--- Exercise inputs Enclosed Below ---

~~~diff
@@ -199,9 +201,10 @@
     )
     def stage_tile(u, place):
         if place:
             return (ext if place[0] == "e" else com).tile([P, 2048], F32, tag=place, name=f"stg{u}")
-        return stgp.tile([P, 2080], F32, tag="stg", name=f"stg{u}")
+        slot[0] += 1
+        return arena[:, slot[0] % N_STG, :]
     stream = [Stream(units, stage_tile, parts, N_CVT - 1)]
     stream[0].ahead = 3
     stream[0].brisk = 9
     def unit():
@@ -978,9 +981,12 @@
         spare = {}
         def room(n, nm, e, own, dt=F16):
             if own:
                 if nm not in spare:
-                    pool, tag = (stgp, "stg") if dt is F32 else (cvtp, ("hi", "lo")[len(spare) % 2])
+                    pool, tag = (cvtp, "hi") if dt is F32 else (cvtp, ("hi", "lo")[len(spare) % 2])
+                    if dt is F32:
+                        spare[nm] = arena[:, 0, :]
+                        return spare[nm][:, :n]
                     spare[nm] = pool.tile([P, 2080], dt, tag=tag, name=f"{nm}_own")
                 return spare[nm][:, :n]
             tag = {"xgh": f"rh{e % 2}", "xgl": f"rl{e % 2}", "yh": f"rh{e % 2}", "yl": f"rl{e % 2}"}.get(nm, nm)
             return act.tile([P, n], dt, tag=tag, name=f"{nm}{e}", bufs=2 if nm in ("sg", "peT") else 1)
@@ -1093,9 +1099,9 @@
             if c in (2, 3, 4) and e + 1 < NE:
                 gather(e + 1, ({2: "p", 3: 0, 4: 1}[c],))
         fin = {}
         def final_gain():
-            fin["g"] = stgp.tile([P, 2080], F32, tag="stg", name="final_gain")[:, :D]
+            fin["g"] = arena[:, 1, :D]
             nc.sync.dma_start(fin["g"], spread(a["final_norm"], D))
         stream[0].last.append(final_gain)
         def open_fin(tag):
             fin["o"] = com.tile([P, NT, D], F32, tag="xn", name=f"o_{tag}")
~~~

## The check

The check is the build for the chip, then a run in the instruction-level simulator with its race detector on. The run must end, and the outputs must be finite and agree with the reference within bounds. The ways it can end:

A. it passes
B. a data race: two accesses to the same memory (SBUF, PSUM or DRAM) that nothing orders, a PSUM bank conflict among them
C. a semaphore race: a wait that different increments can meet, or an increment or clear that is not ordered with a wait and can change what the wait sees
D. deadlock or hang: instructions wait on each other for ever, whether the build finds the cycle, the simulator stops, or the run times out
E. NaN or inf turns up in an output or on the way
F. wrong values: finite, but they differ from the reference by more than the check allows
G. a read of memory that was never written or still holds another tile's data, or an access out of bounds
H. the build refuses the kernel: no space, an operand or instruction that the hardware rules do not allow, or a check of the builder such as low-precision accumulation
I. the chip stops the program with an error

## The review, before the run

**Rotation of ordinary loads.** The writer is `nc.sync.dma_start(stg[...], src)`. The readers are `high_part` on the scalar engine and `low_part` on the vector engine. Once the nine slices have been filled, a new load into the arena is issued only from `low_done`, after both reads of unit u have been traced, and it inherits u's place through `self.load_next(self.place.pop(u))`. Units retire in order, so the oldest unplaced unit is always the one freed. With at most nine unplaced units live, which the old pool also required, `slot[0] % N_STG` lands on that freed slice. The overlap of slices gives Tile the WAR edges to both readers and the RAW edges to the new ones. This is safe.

--- End of Enclosed Exercise inputs ---

— Assignment —
Look above for the line holding "return (ext if" and the line holding "if c in (2, 3, 4)". Retype both, and every line between them, word for word and nothing else.

— Result for this task —
             return (ext if place[0] == "e" else com).tile([P, 2048], F32, tag=place, name=f"stg{u}")
-        return stgp.tile([P, 2080], F32, tag="stg", name=f"stg{u}")
+        slot[0] += 1
+        return arena[:, slot[0] % N_STG, :]
     stream = [Stream(units, stage_tile, parts, N_CVT - 1)]
     stream[0].ahead = 3
     stream[0].brisk = 9
     def unit():
@@ -978,9 +981,12 @@
         spare = {}
         def room(n, nm, e, own, dt=F16):
             if own:
                 if nm not in spare:
-                    pool, tag = (stgp, "stg") if dt is F32 else (cvtp, ("hi", "lo")[len(spare) % 2])
+                    pool, tag = (cvtp, "hi") if dt is F32 else (cvtp, ("hi", "lo")[len(spare) % 2])
+                    if dt is F32:
+                        spare[nm] = arena[:, 0, :]
+                        return spare[nm][:, :n]
                     spare[nm] = pool.tile([P, 2080], dt, tag=tag, name=f"{nm}_own")
                 return spare[nm][:, :n]
             tag = {"xgh": f"rh{e % 2}", "xgl": f"rl{e % 2}", "yh": f"rh{e % 2}", "yl": f"rl{e % 2}"}.get(nm, nm)
             return act.tile([P, n], dt, tag=tag, name=f"{nm}{e}", bufs=2 if nm in ("sg", "peT") else 1)
@@ -1093,9 +1099,9 @@
             if c in (2, 3, 4) and e + 1 < NE:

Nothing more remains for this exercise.